Aim of the task ::
Each line below that includes the word "contiguous" is to be reported.
** Input follows **
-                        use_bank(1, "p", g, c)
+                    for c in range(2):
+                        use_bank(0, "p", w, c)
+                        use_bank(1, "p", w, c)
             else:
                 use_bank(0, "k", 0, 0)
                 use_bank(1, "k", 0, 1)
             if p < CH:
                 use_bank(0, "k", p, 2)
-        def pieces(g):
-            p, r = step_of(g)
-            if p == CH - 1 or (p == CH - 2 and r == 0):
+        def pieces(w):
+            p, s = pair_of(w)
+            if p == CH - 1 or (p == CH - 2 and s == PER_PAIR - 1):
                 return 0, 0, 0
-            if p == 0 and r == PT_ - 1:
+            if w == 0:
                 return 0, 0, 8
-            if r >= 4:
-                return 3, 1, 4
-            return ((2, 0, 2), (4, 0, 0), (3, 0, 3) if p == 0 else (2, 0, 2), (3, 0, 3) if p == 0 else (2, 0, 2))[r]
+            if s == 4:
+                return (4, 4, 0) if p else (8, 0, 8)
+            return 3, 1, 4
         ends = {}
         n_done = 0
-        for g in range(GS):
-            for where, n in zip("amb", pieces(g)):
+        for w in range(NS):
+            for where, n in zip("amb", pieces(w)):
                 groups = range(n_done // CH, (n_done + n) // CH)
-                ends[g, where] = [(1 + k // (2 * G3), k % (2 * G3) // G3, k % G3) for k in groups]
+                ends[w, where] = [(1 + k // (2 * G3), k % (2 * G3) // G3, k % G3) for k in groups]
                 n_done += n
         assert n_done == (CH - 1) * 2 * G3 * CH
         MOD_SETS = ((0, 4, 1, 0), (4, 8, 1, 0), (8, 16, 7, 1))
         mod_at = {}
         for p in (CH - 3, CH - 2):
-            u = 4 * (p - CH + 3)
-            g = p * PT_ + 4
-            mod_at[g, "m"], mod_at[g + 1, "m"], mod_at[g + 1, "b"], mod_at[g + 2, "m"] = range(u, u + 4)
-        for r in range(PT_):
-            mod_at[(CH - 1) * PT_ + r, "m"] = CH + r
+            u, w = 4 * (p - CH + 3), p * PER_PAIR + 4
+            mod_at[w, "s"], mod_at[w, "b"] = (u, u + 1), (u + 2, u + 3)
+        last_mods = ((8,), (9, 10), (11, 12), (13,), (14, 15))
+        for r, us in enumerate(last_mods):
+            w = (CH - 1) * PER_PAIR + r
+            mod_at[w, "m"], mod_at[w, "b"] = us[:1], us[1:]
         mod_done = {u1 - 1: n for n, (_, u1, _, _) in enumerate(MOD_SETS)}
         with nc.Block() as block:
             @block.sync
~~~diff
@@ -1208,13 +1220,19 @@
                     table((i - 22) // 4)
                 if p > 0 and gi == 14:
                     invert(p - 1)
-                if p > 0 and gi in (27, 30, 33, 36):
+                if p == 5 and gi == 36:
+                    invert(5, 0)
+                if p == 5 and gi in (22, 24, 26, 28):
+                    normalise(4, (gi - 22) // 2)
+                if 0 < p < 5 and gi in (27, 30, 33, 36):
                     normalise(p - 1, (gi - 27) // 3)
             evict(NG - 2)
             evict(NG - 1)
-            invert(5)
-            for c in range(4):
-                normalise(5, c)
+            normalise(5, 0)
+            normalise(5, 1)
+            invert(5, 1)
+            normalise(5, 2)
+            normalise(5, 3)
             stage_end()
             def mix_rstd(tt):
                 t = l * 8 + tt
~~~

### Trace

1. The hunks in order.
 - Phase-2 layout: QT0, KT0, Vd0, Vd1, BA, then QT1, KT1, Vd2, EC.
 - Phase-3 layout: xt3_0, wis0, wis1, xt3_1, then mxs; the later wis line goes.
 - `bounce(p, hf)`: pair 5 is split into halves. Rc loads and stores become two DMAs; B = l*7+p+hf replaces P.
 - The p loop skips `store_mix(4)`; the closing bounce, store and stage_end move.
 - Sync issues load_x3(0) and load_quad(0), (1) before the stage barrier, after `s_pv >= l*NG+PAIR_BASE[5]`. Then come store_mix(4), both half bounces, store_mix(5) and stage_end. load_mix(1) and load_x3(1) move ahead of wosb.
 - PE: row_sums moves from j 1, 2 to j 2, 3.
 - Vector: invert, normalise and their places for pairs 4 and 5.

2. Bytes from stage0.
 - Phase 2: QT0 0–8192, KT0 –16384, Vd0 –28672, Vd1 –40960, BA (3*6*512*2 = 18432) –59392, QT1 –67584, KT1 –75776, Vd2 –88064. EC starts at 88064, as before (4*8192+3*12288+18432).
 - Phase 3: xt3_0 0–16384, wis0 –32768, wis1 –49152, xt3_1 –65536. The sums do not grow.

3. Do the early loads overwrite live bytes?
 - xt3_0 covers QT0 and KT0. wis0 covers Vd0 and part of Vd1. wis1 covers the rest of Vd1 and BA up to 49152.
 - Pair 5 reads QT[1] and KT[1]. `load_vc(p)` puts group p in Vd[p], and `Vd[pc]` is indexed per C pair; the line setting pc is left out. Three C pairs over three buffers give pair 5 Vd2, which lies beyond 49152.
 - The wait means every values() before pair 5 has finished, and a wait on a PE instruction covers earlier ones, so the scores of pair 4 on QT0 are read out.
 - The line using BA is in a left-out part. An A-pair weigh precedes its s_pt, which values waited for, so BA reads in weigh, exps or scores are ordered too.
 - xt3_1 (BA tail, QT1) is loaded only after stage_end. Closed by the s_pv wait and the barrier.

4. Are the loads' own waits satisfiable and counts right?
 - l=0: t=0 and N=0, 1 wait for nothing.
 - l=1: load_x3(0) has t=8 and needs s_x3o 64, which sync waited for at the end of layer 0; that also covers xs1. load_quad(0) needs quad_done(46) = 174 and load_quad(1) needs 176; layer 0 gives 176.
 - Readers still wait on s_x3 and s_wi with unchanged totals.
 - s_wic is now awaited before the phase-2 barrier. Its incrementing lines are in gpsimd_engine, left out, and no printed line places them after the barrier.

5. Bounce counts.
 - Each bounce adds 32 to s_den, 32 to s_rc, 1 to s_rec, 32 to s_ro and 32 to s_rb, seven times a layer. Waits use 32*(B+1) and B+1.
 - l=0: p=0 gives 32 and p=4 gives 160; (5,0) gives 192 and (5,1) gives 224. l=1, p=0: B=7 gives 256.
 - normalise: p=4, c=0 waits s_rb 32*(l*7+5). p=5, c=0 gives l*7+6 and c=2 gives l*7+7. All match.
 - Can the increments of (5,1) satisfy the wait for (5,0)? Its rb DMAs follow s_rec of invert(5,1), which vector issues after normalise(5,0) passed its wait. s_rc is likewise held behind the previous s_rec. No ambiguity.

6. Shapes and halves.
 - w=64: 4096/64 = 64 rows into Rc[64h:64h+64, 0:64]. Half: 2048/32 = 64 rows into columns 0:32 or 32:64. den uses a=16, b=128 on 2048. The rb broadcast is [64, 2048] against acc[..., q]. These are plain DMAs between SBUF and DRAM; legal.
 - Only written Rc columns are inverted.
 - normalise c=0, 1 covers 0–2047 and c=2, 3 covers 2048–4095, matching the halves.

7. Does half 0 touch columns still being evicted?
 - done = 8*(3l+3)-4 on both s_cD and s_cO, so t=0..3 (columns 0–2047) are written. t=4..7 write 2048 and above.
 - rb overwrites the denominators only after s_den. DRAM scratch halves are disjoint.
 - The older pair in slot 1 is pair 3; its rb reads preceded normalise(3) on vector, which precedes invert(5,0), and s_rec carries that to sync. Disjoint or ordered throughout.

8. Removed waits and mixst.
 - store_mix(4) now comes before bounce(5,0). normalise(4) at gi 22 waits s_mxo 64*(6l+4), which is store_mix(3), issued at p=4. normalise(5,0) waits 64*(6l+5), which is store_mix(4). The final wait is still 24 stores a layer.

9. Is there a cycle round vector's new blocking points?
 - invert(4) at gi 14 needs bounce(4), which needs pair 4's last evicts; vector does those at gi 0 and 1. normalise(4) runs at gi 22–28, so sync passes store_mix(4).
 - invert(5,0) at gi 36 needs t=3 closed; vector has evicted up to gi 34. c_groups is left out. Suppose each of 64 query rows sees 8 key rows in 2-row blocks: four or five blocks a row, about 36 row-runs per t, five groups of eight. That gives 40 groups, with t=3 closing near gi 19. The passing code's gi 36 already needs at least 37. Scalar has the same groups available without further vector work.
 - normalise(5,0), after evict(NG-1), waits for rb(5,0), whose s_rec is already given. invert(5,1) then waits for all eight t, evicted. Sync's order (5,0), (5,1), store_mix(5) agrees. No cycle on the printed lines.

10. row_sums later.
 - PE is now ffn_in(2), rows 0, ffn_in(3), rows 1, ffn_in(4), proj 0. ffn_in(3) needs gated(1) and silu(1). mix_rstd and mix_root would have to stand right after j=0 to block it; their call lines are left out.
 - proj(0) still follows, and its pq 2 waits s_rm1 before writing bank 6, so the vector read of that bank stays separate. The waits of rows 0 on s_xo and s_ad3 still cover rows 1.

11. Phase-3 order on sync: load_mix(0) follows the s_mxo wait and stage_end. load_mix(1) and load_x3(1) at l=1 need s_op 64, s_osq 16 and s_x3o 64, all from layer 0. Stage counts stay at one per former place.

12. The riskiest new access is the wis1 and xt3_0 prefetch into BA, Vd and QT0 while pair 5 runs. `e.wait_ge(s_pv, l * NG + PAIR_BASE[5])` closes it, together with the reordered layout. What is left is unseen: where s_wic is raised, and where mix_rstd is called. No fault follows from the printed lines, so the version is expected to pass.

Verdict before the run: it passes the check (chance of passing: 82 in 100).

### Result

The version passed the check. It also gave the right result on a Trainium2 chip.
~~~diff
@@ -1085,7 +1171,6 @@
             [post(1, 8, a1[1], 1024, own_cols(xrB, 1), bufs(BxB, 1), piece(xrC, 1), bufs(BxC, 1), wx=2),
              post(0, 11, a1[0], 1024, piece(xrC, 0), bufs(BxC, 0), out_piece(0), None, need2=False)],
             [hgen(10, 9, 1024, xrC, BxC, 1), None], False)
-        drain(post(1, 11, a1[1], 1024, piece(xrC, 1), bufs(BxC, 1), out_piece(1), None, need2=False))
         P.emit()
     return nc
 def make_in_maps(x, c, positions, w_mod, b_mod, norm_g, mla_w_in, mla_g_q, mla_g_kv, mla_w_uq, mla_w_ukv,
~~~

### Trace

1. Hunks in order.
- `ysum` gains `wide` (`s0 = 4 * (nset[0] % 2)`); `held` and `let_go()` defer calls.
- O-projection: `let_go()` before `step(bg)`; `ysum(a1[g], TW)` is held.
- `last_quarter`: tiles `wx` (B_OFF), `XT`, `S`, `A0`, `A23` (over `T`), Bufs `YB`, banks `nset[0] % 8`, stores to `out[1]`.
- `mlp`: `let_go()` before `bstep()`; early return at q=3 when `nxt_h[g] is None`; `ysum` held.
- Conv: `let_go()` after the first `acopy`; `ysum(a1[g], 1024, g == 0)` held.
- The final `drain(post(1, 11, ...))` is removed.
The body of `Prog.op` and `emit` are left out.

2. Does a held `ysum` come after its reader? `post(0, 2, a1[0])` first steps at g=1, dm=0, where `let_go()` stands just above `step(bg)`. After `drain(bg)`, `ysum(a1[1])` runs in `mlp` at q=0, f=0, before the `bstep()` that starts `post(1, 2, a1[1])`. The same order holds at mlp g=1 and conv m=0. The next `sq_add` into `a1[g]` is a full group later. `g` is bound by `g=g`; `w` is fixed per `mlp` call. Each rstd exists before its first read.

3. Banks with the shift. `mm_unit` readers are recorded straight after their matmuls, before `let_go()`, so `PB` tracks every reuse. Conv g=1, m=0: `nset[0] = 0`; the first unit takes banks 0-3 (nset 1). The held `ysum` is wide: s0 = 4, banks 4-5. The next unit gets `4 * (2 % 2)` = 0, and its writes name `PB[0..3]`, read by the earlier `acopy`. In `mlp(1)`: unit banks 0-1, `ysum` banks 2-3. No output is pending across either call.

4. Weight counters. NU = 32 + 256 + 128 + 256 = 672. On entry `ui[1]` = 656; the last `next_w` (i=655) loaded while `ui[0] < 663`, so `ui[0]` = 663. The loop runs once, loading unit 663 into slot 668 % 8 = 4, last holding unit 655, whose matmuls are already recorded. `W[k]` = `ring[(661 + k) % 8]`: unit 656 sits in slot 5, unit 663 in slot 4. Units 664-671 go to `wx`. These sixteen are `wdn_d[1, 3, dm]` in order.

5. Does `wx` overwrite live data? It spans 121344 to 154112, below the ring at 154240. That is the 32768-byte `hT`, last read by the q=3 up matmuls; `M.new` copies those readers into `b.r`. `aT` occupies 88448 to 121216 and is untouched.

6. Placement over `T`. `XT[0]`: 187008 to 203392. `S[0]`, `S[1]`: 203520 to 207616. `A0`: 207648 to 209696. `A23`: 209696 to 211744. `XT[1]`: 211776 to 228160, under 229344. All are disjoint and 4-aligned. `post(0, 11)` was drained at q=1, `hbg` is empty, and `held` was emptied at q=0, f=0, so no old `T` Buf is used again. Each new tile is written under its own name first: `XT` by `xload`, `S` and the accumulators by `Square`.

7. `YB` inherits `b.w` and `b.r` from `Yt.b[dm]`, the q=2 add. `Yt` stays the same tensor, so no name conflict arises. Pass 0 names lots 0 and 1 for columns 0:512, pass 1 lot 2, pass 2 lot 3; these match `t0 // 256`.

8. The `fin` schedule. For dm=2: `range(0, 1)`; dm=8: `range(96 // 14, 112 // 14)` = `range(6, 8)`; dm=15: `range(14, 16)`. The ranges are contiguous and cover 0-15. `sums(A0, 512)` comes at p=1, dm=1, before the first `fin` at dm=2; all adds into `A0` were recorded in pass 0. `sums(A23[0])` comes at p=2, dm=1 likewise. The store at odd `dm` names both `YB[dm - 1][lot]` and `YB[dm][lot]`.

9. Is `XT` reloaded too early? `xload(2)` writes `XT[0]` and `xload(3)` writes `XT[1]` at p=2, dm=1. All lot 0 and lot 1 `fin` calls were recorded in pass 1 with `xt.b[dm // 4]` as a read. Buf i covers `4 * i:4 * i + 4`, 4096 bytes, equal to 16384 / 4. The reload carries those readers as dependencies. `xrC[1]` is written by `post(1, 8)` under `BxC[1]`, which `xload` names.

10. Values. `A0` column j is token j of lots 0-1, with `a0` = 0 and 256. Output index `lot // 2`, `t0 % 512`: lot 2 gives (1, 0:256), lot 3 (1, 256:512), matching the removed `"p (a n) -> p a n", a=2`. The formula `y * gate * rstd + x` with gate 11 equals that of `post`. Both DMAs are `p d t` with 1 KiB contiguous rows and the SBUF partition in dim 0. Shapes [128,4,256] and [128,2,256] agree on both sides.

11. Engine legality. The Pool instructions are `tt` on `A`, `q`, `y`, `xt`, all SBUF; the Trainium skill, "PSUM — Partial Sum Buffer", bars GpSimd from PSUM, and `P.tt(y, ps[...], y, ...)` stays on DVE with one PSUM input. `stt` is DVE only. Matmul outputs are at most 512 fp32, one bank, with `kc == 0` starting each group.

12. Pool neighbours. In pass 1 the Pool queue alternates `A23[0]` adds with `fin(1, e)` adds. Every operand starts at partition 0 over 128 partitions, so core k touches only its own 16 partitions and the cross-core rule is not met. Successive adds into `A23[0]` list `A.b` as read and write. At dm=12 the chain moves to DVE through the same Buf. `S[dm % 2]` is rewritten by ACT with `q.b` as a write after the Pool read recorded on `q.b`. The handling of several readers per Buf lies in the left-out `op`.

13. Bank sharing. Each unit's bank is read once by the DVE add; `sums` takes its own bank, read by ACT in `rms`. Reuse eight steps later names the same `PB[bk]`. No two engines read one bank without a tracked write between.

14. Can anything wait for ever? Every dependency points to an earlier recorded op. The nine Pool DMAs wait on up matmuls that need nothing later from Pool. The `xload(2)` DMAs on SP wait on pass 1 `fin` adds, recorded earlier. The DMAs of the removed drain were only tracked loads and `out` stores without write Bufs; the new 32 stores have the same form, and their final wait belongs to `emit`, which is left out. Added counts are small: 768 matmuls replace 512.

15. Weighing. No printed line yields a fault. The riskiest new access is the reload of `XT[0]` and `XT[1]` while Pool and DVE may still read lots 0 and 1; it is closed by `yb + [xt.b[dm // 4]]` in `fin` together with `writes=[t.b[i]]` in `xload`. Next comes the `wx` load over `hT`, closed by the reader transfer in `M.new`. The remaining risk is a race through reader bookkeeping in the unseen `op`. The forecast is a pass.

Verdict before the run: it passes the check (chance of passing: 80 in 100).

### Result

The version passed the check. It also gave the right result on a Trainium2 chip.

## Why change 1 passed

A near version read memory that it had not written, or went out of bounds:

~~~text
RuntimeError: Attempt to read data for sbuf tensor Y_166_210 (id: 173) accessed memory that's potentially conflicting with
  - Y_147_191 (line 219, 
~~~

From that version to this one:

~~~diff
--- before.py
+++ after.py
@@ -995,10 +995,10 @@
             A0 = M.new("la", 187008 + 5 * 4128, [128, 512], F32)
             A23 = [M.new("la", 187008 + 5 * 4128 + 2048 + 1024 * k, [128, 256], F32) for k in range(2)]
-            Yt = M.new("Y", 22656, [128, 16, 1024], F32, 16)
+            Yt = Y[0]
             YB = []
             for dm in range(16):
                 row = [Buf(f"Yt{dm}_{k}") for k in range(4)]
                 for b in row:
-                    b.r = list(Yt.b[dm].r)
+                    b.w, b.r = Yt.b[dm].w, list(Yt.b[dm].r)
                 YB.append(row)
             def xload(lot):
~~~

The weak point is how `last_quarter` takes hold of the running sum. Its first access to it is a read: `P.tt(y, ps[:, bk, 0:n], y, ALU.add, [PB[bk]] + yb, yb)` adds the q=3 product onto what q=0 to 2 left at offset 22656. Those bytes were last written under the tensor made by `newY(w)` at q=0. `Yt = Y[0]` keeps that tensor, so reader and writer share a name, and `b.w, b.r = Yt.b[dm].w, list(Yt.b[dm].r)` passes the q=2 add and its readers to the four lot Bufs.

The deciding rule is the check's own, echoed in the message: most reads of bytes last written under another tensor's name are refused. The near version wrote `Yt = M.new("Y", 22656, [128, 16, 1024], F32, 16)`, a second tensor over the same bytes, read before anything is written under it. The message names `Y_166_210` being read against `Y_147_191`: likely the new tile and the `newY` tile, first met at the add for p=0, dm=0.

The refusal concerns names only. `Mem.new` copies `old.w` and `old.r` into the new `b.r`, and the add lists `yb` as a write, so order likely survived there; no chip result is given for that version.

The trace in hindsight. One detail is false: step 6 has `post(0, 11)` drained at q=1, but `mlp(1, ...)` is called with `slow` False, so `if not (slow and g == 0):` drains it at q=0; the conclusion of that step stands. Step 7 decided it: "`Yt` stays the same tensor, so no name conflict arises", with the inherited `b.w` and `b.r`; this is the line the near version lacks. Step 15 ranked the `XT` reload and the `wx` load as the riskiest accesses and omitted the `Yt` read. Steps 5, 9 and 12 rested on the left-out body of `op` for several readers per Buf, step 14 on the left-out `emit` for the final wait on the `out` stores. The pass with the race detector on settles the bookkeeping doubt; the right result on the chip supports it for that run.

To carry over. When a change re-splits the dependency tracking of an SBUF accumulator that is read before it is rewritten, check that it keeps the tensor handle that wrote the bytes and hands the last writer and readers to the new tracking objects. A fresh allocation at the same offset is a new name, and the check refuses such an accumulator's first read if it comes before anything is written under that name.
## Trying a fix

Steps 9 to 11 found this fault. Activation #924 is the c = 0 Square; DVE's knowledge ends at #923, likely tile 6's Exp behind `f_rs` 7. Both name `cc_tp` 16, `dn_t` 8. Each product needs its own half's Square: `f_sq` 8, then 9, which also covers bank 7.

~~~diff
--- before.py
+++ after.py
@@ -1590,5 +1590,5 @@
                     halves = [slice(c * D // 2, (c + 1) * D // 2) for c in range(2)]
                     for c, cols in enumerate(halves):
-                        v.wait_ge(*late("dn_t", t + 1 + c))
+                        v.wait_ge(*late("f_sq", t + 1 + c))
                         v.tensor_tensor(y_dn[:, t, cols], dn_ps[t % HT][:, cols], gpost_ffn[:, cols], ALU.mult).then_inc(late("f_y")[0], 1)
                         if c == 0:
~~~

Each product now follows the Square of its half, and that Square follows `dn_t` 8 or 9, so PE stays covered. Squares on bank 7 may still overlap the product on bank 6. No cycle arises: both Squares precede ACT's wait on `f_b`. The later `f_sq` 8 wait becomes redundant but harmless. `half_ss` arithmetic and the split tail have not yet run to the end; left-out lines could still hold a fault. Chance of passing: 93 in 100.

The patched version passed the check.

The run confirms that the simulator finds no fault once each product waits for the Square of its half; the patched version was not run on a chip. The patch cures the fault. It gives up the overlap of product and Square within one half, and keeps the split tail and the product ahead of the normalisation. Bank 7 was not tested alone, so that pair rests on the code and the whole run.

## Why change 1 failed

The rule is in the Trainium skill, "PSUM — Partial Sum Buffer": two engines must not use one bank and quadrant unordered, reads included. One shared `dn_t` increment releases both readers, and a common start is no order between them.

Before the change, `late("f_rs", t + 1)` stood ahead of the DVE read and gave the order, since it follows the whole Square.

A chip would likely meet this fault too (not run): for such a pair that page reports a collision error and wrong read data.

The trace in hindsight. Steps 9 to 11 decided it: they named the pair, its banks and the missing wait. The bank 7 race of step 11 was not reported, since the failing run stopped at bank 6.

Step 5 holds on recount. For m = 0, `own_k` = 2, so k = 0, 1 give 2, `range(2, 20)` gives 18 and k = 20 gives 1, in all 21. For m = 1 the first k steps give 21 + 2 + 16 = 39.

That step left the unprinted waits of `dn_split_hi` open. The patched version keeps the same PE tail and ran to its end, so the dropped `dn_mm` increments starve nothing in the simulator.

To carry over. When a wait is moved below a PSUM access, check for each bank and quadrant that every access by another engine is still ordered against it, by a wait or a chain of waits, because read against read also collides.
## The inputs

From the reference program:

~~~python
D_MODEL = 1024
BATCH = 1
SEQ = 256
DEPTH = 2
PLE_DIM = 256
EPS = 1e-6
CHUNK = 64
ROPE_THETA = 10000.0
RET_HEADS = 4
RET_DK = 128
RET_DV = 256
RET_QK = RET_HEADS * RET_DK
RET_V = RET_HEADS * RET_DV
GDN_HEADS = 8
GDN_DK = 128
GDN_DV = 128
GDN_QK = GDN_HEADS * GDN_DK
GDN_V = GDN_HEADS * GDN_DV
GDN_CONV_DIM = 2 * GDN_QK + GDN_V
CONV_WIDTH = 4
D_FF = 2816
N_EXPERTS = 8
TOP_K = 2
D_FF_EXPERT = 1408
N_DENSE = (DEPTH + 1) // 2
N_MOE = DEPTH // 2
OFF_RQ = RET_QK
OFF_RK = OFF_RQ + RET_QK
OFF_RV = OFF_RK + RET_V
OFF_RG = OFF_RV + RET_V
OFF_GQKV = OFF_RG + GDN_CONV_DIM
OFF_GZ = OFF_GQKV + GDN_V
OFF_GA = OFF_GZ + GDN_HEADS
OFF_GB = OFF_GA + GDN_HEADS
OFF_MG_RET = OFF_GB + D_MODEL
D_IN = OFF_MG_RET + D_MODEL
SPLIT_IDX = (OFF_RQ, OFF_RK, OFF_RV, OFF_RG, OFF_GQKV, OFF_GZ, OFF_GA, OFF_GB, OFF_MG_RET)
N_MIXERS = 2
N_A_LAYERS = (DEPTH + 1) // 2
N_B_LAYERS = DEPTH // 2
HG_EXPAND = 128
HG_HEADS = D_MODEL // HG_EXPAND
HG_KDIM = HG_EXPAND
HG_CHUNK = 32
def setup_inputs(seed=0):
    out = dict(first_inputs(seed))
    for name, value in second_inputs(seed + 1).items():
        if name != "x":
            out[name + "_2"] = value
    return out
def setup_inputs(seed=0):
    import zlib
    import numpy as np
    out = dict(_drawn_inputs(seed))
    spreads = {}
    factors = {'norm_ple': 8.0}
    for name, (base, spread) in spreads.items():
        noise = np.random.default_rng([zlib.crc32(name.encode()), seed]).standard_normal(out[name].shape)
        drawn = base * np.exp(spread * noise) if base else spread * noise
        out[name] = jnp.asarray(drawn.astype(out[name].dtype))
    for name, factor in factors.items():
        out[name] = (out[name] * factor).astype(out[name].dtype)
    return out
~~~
** End of Input **
Answer to this problem ::
8. The `fin` schedule. For dm=2: `range(0, 1)`; dm=8: `range(96 // 14, 112 // 14)` = `range(6, 8)`; dm=15: `range(14, 16)`. The ranges are contiguous and cover 0-15. `sums(A0, 512)` comes at p=1, dm=1, before the first `fin` at dm=2; all adds into `A0` were recorded in pass 0. `sums(A23[0])` comes at p=2, dm=1 likewise. The store at odd `dm` names both `YB[dm - 1][lot]` and `YB[dm][lot]`.
10. Values. `A0` column j is token j of lots 0-1, with `a0` = 0 and 256. Output index `lot // 2`, `t0 % 512`: lot 2 gives (1, 0:256), lot 3 (1, 256:512), matching the removed `"p (a n) -> p a n", a=2`. The formula `y * gate * rstd + x` with gate 11 equals that of `post`. Both DMAs are `p d t` with 1 KiB contiguous rows and the SBUF partition in dim 0. Shapes [128,4,256] and [128,2,256] agree on both sides.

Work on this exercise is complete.